Data records:
--------------------------------------------------
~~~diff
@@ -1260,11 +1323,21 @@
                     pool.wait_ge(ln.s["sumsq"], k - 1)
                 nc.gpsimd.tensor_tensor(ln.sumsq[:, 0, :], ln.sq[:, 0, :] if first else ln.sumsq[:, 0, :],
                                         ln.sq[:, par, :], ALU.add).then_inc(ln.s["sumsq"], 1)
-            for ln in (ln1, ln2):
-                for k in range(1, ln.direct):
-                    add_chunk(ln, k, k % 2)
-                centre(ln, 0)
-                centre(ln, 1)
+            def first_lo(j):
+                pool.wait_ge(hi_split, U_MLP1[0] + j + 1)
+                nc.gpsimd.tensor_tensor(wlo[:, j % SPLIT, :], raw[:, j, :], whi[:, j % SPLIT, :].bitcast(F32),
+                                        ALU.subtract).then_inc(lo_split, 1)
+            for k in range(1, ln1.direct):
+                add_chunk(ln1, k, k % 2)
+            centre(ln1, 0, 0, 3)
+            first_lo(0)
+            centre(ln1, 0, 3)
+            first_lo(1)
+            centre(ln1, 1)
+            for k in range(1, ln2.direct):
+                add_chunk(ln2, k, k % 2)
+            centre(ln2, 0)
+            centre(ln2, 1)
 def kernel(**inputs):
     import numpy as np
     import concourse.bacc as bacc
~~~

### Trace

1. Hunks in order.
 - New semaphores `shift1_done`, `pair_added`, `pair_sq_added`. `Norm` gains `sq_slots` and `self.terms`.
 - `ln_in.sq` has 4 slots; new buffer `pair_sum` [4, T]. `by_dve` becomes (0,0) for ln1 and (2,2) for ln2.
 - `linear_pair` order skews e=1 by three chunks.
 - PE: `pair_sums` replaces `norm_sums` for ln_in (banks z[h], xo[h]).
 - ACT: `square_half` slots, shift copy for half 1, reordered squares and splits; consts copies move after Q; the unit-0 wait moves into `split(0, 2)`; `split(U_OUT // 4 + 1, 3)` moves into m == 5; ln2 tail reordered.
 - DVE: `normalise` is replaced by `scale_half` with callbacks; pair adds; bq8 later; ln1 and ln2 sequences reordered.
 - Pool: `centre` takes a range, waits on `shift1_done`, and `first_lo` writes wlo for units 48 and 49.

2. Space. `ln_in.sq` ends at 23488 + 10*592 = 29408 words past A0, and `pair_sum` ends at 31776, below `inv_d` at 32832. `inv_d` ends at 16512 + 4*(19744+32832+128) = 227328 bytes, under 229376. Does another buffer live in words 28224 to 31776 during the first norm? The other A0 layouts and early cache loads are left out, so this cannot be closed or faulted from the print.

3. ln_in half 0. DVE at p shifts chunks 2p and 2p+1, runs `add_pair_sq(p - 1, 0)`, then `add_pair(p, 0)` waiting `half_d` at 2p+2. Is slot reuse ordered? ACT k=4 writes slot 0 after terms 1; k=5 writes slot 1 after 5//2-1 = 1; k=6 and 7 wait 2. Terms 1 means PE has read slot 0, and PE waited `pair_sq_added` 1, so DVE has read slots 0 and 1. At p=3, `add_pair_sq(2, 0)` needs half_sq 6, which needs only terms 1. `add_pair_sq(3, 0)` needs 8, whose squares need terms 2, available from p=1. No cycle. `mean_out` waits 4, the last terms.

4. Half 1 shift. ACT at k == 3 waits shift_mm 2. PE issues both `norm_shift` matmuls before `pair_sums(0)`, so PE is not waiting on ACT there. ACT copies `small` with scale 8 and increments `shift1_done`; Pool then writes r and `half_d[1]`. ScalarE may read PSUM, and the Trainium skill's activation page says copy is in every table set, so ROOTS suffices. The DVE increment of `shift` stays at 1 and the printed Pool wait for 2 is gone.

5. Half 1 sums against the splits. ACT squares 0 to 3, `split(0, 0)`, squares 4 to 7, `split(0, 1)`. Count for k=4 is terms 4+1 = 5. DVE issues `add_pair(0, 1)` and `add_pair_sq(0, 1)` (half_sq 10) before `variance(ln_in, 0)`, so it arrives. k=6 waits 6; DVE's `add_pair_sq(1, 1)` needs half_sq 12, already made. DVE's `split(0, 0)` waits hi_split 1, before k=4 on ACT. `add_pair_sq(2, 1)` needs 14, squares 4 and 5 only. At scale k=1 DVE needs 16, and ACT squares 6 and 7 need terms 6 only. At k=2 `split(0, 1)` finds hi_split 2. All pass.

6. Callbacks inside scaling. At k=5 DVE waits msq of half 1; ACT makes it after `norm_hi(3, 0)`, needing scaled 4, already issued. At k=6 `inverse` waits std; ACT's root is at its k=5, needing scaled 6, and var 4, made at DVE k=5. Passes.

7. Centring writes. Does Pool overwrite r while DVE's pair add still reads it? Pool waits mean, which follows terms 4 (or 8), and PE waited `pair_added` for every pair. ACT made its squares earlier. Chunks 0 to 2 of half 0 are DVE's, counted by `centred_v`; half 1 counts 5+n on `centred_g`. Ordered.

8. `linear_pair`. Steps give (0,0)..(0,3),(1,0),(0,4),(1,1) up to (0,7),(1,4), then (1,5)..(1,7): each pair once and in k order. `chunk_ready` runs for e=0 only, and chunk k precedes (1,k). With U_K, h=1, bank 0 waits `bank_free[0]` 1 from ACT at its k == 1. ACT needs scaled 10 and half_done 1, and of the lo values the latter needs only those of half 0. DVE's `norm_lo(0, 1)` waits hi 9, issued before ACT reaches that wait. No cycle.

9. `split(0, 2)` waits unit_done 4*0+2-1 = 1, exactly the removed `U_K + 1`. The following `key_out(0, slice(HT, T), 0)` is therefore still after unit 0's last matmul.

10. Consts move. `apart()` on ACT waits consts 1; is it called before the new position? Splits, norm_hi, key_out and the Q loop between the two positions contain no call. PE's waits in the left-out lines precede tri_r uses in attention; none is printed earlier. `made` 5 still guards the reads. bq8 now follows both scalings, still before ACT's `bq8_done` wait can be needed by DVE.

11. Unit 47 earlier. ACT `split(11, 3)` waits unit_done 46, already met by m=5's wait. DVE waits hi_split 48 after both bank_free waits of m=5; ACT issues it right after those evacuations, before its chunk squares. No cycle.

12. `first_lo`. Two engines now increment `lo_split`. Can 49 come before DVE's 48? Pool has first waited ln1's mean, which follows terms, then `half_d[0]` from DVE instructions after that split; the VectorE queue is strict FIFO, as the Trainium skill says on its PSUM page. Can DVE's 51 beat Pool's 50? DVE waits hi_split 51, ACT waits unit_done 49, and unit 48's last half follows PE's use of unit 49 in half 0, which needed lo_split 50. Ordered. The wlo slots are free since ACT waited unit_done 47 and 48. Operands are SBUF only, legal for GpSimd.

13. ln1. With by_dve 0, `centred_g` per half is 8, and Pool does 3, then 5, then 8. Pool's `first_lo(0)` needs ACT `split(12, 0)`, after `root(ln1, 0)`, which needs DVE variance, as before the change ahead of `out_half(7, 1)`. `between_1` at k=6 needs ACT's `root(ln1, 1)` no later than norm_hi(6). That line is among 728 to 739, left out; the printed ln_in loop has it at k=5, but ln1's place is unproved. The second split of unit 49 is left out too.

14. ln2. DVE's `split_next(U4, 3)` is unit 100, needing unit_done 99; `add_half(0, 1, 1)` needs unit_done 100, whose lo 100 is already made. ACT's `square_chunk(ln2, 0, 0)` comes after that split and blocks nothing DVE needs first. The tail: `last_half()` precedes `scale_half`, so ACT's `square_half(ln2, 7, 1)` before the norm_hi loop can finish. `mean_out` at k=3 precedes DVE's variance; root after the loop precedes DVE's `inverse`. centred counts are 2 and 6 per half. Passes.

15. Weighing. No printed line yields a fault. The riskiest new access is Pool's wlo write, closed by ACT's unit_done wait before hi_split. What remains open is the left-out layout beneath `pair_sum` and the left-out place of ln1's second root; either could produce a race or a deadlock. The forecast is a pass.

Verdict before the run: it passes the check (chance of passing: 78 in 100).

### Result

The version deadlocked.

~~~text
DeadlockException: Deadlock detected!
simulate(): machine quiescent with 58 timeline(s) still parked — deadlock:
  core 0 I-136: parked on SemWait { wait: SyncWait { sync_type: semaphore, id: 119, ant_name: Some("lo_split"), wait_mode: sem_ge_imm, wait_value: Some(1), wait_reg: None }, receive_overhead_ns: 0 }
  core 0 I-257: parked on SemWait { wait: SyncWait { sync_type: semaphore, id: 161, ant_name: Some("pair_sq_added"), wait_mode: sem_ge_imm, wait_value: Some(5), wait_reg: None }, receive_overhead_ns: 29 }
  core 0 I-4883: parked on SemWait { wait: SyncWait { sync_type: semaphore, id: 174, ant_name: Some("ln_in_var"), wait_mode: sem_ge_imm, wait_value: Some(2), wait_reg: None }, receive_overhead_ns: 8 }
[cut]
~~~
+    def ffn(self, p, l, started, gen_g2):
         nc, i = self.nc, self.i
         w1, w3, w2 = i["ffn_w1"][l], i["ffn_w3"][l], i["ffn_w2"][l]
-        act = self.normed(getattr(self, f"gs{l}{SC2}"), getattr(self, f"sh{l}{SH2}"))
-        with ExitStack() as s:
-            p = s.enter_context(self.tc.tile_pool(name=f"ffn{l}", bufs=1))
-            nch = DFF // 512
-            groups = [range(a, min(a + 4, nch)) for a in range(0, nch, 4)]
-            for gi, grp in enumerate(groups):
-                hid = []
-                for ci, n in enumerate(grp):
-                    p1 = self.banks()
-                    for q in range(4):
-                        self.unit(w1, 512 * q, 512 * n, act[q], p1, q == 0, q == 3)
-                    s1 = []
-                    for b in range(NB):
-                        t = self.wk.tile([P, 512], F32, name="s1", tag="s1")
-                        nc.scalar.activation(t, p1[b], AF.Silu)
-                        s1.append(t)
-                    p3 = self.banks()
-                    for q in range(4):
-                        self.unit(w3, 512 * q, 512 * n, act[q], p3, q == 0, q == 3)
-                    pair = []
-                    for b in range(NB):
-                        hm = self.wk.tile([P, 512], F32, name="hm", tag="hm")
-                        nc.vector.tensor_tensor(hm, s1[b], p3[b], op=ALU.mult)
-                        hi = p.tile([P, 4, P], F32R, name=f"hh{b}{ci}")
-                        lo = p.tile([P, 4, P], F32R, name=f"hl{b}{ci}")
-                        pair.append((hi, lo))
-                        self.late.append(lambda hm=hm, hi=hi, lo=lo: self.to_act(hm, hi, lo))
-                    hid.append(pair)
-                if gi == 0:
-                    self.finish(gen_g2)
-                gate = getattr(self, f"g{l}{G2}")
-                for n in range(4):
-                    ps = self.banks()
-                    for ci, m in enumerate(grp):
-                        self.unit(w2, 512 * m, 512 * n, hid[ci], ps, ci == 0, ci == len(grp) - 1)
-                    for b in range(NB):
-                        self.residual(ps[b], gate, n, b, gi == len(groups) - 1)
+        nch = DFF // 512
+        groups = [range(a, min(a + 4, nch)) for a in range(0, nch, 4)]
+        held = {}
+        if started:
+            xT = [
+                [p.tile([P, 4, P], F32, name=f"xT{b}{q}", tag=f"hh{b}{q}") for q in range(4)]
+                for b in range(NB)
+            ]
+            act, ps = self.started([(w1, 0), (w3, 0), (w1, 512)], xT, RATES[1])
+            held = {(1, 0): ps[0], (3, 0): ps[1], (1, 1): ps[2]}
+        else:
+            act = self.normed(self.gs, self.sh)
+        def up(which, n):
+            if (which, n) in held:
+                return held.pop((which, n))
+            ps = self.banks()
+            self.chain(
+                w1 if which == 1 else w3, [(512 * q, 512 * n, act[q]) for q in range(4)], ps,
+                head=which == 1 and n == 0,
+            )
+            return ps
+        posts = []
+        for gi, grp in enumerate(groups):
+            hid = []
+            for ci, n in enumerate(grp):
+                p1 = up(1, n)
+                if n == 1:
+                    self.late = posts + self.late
--------------------------------------------------
I'd like the lines above from the one with "ln2 tail reordered." up to and including the one with "units 48 and 49." copied exactly, with no other lines.

Task output:
 - ACT: `square_half` slots, shift copy for half 1, reordered squares and splits; consts copies move after Q; the unit-0 wait moves into `split(0, 2)`; `split(U_OUT // 4 + 1, 3)` moves into m == 5; ln2 tail reordered.
 - DVE: `normalise` is replaced by `scale_half` with callbacks; pair adds; bq8 later; ln1 and ln2 sequences reordered.
 - Pool: `centre` takes a range, waits on `shift1_done`, and `first_lo` writes wlo for units 48 and 49.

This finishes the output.